Working data |
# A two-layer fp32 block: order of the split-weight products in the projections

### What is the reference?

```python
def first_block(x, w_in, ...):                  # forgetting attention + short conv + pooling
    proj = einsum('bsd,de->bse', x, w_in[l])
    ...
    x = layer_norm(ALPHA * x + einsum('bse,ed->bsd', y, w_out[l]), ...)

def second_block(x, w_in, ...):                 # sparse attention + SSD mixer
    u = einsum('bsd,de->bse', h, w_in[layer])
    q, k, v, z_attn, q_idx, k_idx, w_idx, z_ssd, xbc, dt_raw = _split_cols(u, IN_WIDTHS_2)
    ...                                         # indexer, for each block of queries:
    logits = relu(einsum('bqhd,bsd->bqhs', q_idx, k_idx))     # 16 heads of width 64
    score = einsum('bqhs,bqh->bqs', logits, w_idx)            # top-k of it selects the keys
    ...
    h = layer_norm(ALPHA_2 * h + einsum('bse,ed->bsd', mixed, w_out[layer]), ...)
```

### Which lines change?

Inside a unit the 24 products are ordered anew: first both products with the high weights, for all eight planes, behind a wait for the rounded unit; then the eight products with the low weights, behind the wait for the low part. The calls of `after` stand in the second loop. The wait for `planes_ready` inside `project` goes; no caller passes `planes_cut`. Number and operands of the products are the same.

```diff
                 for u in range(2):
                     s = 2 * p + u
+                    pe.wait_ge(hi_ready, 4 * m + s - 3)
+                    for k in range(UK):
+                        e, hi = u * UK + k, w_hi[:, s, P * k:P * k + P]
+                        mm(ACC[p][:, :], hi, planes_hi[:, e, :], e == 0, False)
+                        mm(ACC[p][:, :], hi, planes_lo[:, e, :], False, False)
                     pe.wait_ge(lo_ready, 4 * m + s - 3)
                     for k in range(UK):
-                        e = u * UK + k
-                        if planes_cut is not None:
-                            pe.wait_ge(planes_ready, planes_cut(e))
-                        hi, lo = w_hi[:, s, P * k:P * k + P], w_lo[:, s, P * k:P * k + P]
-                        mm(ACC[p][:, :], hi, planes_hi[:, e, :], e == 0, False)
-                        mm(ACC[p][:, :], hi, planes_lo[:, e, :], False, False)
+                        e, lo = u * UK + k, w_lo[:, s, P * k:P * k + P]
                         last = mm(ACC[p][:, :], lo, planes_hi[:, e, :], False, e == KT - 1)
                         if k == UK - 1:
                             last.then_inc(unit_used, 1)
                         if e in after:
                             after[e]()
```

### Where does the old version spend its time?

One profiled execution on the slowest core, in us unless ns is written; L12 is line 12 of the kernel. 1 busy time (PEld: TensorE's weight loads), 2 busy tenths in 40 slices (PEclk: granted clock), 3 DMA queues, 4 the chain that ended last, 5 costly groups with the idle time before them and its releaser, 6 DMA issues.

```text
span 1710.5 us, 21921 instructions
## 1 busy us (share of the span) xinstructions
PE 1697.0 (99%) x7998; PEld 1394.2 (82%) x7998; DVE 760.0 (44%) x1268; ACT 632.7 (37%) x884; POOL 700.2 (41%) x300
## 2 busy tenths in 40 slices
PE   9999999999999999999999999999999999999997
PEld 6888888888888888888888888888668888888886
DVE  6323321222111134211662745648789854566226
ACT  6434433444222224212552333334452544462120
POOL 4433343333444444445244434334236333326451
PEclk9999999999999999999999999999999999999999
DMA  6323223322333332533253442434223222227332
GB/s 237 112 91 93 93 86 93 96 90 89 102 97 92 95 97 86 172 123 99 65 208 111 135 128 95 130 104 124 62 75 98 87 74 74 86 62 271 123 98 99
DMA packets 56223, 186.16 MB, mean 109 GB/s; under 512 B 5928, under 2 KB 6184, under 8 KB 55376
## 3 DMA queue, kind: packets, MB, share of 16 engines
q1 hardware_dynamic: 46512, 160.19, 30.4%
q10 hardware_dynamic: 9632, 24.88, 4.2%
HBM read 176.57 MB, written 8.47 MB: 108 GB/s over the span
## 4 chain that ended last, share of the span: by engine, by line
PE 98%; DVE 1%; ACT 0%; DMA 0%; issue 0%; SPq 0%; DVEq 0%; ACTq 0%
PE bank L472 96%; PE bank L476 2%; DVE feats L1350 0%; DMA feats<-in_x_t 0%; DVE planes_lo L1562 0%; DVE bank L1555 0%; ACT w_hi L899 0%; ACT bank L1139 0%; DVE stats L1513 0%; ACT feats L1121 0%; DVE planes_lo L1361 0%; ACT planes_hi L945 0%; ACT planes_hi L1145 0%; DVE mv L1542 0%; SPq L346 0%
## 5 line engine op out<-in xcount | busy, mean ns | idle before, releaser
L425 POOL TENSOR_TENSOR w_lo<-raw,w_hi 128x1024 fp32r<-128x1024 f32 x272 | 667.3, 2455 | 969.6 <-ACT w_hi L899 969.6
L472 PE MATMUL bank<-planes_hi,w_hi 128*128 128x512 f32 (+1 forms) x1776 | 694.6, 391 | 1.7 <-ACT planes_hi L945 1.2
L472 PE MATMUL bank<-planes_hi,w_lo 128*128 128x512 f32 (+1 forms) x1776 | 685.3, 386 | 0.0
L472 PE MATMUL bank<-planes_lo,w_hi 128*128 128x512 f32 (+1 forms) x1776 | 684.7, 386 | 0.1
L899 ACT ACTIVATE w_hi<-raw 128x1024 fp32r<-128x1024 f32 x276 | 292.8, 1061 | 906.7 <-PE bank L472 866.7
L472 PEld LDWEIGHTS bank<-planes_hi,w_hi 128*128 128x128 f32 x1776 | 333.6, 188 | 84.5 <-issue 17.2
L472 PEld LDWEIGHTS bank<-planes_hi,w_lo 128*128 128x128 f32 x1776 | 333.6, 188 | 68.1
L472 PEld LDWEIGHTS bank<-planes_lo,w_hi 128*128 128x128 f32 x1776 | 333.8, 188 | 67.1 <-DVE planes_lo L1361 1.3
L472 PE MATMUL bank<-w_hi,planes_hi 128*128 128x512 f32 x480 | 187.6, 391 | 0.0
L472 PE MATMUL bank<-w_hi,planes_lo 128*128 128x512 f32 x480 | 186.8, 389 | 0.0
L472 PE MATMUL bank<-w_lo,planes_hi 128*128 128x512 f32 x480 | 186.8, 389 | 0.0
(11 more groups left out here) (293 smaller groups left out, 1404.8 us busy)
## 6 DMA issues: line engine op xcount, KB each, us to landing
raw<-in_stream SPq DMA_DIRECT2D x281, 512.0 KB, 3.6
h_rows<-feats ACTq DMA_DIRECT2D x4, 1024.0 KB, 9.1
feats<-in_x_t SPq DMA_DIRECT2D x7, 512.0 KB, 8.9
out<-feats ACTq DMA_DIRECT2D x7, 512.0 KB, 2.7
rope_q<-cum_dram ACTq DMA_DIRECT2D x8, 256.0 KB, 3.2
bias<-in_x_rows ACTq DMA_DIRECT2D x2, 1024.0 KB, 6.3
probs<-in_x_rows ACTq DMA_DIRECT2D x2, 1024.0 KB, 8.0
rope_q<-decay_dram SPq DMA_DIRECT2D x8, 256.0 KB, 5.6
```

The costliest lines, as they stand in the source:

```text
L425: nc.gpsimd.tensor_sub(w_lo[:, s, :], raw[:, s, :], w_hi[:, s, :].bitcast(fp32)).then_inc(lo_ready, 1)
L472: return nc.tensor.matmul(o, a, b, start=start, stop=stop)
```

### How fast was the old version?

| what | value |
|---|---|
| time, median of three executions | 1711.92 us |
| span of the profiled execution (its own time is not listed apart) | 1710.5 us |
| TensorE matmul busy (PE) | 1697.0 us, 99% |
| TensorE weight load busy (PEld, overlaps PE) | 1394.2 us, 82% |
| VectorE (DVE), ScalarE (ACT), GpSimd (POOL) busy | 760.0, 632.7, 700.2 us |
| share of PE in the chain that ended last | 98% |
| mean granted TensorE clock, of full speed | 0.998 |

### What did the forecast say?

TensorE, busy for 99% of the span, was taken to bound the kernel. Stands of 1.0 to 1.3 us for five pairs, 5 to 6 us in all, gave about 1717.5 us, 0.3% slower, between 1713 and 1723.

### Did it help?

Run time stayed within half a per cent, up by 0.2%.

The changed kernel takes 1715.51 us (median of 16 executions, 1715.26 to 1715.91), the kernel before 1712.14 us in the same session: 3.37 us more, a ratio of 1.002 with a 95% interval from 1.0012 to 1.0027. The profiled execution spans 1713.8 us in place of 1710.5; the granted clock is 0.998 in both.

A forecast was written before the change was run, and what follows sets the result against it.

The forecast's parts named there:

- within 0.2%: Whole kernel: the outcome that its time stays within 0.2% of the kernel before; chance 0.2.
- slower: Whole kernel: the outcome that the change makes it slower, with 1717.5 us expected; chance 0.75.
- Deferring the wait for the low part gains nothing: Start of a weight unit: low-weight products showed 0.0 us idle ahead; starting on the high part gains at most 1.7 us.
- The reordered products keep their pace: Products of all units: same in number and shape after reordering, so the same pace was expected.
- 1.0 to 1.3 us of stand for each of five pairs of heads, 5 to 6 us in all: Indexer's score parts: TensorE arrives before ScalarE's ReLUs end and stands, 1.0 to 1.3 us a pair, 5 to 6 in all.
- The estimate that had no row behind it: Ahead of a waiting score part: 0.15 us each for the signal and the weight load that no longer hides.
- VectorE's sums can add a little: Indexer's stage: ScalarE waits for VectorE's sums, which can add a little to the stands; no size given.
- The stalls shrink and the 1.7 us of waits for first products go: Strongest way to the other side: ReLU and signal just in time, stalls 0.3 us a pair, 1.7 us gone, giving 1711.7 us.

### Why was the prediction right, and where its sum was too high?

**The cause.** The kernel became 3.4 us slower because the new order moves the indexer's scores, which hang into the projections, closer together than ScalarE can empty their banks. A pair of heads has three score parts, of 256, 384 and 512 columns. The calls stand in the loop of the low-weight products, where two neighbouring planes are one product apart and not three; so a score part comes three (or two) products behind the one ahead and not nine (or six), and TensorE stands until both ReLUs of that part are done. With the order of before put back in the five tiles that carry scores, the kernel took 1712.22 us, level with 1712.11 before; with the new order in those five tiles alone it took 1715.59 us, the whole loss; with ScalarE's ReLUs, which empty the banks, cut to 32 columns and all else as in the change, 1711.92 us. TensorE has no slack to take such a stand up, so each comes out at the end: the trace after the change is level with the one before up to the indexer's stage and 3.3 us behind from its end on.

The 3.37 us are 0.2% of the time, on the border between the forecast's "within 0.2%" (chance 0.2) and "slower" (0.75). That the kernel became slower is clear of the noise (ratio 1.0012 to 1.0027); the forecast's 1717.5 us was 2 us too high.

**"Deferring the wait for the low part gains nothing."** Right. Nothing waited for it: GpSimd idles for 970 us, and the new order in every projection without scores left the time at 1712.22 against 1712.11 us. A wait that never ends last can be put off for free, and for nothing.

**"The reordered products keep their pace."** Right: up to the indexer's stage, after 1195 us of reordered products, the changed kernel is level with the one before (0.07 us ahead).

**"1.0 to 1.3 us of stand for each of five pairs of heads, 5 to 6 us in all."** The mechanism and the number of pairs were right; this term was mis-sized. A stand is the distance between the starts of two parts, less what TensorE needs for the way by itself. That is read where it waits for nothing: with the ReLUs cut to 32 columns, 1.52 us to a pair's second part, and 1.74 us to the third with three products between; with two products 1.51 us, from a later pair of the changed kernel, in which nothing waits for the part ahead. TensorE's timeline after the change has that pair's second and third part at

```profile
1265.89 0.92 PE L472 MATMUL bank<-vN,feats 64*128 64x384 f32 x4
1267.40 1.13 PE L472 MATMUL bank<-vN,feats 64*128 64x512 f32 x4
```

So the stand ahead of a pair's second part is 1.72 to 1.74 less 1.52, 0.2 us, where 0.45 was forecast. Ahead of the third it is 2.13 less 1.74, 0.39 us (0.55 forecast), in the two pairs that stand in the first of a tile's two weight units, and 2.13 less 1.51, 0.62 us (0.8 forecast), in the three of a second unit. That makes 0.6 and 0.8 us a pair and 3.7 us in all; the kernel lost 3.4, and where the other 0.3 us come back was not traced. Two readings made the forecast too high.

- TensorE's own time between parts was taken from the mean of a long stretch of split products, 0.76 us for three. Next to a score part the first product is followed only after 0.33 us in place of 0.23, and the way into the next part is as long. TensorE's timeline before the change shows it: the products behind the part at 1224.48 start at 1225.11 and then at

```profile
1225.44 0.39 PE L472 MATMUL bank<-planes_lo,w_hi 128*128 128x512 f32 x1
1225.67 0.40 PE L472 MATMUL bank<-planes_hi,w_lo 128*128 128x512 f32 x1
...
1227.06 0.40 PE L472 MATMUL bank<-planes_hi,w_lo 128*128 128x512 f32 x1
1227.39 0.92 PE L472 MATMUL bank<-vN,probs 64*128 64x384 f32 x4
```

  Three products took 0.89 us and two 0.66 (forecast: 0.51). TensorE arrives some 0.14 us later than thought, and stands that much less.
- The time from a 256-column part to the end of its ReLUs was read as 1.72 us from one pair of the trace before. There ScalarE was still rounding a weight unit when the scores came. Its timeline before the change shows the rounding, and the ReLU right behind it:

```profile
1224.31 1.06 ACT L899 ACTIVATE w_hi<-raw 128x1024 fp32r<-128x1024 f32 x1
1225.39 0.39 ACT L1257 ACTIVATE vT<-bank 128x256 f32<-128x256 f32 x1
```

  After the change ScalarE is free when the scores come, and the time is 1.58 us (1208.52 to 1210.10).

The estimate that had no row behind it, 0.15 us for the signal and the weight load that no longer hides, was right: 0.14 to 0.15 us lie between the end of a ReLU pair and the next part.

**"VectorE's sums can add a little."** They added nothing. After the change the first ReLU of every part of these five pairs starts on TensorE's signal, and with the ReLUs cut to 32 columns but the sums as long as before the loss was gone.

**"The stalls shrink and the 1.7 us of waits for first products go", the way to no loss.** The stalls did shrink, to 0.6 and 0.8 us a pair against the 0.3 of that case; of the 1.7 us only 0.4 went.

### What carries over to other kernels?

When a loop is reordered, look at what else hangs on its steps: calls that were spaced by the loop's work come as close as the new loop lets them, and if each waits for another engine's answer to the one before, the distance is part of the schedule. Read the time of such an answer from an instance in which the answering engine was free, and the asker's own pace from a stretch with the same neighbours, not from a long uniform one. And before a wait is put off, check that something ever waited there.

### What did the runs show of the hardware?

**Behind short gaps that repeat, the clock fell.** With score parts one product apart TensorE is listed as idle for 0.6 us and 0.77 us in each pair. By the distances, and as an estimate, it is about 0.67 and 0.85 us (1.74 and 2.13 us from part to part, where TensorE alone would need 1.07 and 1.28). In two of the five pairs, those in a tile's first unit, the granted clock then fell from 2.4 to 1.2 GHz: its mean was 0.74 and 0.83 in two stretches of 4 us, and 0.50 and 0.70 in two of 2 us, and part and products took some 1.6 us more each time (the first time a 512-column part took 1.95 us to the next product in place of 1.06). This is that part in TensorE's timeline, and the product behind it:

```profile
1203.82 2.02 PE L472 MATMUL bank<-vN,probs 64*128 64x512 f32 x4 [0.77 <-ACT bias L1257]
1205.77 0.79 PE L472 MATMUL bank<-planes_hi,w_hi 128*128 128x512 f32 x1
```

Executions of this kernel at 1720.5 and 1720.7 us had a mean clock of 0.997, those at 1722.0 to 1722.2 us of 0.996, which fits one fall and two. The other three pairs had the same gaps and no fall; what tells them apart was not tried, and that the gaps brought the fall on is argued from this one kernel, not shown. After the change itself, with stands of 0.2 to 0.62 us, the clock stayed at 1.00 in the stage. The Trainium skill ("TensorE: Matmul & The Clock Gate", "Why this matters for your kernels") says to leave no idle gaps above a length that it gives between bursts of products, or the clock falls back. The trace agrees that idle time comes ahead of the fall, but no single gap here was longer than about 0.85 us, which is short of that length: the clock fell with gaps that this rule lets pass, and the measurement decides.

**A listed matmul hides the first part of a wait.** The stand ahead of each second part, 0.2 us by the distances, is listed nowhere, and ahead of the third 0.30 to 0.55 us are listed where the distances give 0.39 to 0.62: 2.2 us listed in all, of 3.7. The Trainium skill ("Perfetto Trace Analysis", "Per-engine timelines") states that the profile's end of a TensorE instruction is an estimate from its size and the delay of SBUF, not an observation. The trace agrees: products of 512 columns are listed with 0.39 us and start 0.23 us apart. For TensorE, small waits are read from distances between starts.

Problem to solve | When the line with "speed | 0.998 |" is reached in the data above, start copying there, and copy each line exactly until the line with "Run time stayed" has been copied; copy nothing else.

Written solution |
| mean granted TensorE clock, of full speed | 0.998 |

### What did the forecast say?

TensorE, busy for 99% of the span, was taken to bound the kernel. Stands of 1.0 to 1.3 us for five pairs, 5 to 6 us in all, gave about 1717.5 us, 0.3% slower, between 1713 and 1723.

### Did it help?

Run time stayed within half a per cent, up by 0.2%.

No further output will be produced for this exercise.